### REQUIREMENT:
From the first line of the records down to the one that holds "psG = bank()", transcribe each line exactly and add nothing.

### RECORDS SUPPLIED:
'''

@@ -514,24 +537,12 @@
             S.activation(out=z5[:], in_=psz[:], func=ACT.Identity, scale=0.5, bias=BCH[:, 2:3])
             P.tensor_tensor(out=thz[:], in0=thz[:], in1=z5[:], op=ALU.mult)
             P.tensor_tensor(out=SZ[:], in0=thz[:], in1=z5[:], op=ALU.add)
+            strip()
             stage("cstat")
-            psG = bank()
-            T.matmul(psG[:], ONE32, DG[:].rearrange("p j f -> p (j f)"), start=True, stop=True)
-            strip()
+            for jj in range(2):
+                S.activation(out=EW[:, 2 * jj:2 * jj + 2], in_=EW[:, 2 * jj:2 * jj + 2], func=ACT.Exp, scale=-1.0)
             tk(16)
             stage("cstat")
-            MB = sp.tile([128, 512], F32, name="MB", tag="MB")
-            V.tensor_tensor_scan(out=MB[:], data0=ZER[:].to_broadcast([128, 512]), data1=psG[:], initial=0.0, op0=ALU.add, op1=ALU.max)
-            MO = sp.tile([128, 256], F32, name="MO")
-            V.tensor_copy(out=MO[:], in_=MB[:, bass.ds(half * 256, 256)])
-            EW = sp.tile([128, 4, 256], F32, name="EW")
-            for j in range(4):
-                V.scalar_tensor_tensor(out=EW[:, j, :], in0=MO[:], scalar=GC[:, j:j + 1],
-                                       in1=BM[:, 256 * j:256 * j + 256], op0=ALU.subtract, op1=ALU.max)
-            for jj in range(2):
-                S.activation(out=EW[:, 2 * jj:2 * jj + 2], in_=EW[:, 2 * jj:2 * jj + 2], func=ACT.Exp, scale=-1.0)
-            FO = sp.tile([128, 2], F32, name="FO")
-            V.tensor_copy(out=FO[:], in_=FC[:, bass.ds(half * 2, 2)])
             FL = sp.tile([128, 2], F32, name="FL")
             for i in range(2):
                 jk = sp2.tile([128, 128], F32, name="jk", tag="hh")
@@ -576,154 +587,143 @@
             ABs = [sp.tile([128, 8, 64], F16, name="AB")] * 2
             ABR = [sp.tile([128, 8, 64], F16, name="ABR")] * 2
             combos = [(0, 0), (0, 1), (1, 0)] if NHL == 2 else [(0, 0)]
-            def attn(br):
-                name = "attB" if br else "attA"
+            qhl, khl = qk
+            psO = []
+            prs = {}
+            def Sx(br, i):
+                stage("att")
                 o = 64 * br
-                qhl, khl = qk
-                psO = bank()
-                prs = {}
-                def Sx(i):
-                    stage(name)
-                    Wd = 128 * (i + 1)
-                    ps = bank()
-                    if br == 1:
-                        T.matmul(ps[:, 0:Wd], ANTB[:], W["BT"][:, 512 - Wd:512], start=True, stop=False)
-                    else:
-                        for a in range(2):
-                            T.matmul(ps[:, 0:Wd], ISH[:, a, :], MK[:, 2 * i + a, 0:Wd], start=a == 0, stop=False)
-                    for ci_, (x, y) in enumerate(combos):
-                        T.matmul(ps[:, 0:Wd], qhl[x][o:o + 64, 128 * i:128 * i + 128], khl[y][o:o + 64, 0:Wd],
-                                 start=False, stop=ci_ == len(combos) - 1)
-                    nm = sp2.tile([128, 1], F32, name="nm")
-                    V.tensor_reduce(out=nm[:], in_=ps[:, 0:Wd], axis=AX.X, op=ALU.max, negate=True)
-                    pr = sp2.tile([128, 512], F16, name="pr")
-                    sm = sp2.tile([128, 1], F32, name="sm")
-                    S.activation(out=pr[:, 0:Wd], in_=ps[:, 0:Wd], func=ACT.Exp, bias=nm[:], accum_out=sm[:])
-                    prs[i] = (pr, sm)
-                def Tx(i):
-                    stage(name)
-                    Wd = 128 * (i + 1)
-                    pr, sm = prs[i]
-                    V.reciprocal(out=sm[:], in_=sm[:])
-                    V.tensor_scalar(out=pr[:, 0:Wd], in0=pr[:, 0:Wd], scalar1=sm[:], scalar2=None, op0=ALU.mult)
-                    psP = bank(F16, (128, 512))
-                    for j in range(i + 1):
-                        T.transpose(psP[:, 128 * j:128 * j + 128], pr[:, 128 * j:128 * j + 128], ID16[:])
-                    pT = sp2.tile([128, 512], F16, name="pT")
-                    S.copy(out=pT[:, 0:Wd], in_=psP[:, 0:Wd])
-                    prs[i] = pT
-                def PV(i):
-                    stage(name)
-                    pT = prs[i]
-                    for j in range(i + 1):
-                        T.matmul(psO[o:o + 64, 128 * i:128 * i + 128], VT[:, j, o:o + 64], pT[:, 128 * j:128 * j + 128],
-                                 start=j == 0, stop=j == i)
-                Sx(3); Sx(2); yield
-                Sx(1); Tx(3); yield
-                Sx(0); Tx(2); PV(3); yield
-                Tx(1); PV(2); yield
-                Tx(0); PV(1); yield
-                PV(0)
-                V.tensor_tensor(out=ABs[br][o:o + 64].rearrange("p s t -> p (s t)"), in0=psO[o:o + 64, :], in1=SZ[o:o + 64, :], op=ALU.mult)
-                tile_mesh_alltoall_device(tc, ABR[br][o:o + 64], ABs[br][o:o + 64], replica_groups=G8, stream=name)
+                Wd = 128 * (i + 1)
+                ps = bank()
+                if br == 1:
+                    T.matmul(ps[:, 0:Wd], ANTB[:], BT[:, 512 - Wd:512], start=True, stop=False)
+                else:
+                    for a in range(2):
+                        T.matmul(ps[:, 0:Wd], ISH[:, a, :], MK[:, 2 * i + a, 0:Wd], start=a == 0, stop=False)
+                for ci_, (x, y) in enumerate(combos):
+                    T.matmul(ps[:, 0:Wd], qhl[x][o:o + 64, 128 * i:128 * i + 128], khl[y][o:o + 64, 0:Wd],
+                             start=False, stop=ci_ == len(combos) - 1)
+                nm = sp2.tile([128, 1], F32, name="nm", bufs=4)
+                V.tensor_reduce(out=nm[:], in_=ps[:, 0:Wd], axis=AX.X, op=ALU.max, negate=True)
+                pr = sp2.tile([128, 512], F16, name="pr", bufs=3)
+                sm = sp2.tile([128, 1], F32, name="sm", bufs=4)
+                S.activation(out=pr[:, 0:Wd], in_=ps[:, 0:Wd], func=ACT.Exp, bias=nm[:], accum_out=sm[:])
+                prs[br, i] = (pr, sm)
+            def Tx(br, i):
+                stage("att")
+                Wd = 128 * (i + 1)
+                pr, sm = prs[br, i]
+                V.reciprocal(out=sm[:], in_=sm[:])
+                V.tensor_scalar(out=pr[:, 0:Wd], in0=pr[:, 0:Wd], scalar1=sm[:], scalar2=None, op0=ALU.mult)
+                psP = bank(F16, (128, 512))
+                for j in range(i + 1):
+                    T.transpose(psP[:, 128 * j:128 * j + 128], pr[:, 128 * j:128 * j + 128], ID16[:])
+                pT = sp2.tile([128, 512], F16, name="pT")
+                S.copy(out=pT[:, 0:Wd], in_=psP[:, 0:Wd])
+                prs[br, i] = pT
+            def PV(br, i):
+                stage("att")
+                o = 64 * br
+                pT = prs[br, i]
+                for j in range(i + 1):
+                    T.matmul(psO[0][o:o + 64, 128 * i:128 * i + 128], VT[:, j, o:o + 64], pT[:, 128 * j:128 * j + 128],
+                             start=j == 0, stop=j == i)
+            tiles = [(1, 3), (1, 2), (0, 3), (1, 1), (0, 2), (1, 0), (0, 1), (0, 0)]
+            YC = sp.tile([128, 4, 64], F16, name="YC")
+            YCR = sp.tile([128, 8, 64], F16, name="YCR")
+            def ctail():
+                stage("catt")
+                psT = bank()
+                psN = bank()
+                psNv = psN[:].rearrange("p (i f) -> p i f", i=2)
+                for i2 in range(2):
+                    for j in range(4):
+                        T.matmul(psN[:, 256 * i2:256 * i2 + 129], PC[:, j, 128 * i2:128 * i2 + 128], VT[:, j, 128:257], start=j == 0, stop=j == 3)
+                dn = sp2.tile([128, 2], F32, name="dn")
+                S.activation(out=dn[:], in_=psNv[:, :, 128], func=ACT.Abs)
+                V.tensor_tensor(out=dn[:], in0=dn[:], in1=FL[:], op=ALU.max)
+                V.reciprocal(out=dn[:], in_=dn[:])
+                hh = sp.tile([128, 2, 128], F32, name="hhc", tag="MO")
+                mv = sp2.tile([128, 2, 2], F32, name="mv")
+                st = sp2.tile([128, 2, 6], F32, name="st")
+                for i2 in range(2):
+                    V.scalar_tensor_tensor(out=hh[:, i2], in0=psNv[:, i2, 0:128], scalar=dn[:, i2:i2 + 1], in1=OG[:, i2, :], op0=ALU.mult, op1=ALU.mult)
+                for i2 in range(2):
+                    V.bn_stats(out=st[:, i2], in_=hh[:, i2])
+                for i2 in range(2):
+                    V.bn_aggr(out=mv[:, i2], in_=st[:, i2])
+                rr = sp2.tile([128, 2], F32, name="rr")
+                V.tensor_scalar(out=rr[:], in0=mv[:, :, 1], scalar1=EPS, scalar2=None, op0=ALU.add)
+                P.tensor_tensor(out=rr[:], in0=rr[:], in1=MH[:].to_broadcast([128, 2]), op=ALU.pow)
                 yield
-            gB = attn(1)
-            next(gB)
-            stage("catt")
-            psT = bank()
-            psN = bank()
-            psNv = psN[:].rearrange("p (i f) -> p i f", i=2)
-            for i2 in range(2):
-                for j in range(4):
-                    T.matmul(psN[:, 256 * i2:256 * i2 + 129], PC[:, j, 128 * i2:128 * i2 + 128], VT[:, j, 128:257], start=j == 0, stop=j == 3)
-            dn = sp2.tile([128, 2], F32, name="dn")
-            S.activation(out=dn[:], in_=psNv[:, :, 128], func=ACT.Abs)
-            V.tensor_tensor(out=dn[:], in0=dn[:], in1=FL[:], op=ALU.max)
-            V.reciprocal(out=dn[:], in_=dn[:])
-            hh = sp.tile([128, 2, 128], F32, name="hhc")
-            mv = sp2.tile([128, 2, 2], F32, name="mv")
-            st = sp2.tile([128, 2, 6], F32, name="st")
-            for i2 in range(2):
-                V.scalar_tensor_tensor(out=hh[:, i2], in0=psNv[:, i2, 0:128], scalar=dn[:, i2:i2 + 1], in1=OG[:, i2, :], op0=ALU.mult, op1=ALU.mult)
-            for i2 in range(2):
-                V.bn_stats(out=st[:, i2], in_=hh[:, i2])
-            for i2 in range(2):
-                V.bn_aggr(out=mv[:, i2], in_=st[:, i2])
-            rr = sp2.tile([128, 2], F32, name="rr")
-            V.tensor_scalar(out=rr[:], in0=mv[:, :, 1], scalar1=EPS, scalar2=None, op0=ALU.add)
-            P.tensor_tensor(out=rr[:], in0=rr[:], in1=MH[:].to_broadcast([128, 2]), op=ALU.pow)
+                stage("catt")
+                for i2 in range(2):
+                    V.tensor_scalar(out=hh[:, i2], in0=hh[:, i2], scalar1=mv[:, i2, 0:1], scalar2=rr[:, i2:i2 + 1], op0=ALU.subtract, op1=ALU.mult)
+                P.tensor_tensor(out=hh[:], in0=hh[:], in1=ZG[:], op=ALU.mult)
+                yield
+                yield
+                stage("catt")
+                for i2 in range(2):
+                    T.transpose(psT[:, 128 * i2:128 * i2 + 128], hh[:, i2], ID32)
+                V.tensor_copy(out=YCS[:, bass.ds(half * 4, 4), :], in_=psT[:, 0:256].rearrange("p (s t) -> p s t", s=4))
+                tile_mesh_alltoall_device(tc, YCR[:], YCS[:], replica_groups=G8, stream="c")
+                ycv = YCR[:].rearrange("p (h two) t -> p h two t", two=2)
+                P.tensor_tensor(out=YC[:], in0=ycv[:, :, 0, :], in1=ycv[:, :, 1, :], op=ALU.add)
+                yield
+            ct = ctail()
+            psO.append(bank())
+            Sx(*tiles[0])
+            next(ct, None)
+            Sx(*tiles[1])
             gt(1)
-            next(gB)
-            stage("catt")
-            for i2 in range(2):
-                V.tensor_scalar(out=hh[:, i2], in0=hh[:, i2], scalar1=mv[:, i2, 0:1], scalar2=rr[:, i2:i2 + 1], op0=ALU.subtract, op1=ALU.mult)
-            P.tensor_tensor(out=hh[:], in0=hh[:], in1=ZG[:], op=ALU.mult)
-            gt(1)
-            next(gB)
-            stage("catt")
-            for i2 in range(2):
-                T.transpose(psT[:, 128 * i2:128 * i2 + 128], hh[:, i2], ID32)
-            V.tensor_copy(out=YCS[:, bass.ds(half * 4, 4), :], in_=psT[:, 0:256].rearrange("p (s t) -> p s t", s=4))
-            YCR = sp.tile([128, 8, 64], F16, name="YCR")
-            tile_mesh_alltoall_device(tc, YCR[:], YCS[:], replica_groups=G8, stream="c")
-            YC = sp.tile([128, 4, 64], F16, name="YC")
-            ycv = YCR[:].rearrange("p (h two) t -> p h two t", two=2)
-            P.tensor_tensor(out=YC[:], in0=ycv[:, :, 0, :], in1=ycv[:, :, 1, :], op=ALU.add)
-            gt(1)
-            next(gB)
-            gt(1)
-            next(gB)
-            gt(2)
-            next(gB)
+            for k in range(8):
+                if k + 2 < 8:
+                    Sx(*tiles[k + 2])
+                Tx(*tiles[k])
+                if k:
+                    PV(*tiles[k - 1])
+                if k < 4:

'''

### SOLUTION TO THIS EXERCISE:
@@ -514,24 +537,12 @@
             S.activation(out=z5[:], in_=psz[:], func=ACT.Identity, scale=0.5, bias=BCH[:, 2:3])
             P.tensor_tensor(out=thz[:], in0=thz[:], in1=z5[:], op=ALU.mult)
             P.tensor_tensor(out=SZ[:], in0=thz[:], in1=z5[:], op=ALU.add)
+            strip()
             stage("cstat")
-            psG = bank()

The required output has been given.